Work order: Please filter the listing below and copy out the lines that hold "items".

─── The input ───

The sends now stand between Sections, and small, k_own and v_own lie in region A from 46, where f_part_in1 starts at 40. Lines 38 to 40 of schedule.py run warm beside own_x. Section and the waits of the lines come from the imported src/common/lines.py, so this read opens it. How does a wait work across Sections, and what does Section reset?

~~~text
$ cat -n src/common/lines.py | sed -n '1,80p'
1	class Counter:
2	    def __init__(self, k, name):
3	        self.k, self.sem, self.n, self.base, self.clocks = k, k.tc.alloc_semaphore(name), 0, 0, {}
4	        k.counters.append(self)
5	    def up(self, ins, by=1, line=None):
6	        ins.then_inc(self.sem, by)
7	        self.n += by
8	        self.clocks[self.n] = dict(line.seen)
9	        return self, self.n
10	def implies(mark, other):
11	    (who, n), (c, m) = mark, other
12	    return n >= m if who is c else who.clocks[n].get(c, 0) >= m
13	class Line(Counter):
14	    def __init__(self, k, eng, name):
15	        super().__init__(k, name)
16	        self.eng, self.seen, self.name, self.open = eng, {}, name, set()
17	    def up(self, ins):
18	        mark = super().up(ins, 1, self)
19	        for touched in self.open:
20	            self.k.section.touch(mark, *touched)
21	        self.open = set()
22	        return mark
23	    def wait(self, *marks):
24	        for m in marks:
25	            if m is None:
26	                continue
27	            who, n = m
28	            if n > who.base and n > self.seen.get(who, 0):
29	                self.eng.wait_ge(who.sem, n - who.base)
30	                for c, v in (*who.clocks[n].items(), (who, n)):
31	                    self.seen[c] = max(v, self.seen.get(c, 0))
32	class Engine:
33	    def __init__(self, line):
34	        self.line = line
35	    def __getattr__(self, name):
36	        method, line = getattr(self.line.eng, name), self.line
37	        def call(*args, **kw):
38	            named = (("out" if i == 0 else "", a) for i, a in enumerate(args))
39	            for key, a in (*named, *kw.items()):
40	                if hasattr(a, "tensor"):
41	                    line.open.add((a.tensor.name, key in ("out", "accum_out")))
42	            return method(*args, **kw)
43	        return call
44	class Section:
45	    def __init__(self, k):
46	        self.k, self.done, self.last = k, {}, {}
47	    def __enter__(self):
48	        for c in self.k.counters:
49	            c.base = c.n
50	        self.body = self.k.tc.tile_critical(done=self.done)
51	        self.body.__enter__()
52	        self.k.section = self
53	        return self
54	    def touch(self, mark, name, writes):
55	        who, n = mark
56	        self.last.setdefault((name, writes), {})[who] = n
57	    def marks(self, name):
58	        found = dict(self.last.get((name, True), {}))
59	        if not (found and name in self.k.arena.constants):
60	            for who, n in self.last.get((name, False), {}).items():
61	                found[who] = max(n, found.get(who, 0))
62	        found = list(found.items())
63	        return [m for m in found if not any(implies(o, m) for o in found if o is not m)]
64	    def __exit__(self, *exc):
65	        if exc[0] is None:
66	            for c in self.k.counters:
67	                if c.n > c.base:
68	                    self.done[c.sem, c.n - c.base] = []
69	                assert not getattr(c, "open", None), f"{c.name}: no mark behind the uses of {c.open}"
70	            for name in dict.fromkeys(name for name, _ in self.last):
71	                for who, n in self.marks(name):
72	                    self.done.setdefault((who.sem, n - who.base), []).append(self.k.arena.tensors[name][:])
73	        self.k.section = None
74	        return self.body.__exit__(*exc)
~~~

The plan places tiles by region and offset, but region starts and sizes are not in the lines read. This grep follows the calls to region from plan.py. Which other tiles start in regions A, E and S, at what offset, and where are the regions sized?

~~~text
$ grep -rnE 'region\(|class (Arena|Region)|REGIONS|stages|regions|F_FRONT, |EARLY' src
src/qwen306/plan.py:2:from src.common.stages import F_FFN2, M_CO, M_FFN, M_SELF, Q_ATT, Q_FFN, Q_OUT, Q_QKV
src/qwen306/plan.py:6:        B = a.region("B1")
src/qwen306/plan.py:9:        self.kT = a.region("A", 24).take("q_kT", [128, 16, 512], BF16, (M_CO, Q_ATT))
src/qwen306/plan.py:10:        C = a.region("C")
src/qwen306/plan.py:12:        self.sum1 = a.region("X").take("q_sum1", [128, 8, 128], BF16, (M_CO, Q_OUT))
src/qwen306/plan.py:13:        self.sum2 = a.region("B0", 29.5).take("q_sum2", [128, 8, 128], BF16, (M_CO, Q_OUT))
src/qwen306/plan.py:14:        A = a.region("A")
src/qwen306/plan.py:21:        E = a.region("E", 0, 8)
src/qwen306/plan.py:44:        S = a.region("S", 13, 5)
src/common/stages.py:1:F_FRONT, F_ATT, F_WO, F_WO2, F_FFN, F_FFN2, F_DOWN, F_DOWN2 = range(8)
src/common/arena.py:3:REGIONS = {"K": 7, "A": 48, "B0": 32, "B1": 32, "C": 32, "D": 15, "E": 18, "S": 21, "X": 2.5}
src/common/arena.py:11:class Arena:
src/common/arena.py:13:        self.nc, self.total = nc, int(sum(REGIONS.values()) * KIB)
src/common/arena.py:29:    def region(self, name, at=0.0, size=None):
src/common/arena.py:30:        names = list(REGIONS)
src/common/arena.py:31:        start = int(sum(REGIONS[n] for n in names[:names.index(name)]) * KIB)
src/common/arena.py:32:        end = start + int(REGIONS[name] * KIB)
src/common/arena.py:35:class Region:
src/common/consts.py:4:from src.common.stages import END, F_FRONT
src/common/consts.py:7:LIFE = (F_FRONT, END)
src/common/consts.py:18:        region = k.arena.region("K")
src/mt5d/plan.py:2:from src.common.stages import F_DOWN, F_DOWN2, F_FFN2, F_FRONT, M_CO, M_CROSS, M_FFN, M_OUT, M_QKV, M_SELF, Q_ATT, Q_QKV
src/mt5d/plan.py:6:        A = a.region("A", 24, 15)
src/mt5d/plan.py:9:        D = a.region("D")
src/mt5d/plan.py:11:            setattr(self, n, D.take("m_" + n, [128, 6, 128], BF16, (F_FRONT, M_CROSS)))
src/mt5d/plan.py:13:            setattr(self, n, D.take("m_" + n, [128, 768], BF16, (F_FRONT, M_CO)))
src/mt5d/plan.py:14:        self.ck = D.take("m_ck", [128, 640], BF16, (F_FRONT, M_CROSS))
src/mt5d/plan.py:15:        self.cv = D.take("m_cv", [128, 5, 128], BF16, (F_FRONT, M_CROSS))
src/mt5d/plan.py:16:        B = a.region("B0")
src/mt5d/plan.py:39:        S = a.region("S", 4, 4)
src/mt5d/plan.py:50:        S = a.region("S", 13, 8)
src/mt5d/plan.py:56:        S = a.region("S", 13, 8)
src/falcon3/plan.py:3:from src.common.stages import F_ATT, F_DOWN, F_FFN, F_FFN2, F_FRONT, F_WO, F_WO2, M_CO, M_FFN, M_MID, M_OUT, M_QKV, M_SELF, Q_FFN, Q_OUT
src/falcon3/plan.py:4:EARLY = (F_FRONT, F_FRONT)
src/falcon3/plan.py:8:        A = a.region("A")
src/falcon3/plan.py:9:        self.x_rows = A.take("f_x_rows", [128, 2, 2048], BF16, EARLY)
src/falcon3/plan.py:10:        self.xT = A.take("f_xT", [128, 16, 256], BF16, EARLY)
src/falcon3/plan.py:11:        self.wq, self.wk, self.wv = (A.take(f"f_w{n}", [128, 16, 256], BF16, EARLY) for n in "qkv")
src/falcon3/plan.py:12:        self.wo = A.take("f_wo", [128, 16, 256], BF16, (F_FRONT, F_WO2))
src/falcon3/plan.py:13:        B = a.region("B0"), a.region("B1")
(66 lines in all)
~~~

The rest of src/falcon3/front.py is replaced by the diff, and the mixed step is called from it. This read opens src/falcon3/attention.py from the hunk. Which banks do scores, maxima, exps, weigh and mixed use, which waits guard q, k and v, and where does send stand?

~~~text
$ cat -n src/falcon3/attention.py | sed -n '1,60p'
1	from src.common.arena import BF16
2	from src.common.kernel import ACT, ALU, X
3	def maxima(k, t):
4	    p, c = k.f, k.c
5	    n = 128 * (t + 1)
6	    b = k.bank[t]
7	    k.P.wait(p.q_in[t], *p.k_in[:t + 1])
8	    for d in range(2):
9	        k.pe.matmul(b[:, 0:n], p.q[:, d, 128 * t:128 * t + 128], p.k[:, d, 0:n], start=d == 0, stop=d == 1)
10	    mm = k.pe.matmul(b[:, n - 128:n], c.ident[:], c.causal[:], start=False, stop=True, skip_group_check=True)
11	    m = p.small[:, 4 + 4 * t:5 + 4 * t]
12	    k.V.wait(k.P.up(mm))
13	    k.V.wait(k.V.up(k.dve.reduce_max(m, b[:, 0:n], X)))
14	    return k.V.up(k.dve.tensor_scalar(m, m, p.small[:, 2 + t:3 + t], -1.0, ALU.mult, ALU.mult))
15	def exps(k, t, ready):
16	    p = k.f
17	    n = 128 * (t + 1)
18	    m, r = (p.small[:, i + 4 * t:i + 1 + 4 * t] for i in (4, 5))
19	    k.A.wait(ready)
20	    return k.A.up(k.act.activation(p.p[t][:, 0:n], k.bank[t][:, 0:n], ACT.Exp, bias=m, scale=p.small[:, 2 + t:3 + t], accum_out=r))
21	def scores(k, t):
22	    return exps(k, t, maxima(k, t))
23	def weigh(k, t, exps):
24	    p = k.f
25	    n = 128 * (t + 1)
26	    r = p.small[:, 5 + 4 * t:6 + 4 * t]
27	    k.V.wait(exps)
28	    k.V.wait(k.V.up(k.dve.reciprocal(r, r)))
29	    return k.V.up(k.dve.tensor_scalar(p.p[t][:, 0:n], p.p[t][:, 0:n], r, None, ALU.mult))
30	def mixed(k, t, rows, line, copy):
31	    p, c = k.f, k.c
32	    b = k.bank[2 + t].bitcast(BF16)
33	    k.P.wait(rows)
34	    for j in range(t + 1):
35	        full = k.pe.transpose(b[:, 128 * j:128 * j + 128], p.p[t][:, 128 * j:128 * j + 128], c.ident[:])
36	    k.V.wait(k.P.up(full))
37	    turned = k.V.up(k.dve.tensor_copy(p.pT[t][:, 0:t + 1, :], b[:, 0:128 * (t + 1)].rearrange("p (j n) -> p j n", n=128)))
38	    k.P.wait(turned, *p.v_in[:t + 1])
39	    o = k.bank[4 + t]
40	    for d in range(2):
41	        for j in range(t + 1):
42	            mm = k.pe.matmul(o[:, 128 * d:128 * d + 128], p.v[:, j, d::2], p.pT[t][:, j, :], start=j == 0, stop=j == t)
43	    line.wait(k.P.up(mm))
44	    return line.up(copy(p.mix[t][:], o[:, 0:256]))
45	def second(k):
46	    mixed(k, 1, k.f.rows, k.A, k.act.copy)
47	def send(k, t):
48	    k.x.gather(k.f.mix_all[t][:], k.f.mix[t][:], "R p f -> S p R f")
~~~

───
─── The input ───

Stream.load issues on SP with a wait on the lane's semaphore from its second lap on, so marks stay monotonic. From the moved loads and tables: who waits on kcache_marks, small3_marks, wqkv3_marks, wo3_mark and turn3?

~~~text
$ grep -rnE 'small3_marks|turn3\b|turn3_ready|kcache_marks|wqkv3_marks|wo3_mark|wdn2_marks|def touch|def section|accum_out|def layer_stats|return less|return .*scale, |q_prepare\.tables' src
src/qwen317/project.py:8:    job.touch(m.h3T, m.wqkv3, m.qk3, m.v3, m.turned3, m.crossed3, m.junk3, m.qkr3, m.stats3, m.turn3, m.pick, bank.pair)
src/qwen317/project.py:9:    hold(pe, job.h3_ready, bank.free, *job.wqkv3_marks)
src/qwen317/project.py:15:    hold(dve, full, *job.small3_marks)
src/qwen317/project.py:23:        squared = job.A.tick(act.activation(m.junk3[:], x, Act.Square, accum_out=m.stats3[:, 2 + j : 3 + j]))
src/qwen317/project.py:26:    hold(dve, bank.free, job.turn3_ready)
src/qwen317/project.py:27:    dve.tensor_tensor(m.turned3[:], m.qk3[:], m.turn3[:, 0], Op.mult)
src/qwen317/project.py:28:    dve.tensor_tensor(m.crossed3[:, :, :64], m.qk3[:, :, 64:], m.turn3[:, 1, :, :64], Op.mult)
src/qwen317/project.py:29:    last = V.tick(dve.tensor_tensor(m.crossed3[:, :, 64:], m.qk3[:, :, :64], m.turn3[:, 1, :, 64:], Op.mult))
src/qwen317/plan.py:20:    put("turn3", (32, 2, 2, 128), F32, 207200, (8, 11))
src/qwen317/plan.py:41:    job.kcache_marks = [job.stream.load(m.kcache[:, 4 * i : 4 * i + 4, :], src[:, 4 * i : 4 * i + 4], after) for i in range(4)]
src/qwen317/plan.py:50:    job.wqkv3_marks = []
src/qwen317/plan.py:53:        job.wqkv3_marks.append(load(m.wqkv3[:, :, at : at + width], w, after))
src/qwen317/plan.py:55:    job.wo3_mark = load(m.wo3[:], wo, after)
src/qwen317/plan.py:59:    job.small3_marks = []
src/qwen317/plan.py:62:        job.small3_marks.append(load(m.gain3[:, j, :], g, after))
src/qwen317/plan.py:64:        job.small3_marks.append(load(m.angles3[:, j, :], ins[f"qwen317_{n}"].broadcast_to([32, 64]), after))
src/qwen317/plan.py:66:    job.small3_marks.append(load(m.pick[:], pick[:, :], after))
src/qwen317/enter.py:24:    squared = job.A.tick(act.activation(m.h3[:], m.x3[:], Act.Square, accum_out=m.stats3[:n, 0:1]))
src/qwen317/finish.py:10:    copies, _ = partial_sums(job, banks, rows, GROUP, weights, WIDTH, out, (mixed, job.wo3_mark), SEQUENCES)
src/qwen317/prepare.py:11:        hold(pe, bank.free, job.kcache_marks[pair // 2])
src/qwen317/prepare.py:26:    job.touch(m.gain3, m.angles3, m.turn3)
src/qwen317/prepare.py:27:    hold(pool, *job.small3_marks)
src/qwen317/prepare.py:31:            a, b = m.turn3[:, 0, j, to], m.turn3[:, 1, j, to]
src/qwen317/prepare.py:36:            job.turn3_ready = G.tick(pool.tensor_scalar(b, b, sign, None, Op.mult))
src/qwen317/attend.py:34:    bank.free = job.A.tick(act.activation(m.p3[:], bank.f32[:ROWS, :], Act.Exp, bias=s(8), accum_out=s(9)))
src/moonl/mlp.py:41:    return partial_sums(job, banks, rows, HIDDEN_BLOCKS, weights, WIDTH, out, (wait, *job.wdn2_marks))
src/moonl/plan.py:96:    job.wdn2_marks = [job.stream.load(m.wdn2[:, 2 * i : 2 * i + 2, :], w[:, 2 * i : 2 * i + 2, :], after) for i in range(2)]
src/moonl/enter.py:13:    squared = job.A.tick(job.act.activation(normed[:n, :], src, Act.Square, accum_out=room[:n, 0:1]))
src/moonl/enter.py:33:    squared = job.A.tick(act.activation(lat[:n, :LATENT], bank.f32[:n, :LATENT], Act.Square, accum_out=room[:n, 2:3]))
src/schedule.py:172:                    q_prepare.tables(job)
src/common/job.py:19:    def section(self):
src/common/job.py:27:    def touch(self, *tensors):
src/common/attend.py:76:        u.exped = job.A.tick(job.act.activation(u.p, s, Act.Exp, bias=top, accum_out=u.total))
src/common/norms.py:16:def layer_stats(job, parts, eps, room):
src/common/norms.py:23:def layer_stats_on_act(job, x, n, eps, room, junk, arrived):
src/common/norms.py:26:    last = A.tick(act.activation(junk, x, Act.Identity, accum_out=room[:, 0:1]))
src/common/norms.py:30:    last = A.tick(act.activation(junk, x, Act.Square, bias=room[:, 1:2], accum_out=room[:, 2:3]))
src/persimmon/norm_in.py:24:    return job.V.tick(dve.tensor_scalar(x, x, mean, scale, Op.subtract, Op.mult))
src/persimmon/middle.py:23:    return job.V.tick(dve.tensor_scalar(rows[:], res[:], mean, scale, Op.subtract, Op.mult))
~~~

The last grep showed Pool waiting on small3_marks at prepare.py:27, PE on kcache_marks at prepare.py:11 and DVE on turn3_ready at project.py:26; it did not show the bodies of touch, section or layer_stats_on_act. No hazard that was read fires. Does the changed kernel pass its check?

───

Solved problem:
30	                for c, v in (*who.clocks[n].items(), (who, n)):
39	            for key, a in (*named, *kw.items()):
60	            for who, n in self.last.get((name, False), {}).items():
62	        found = list(found.items())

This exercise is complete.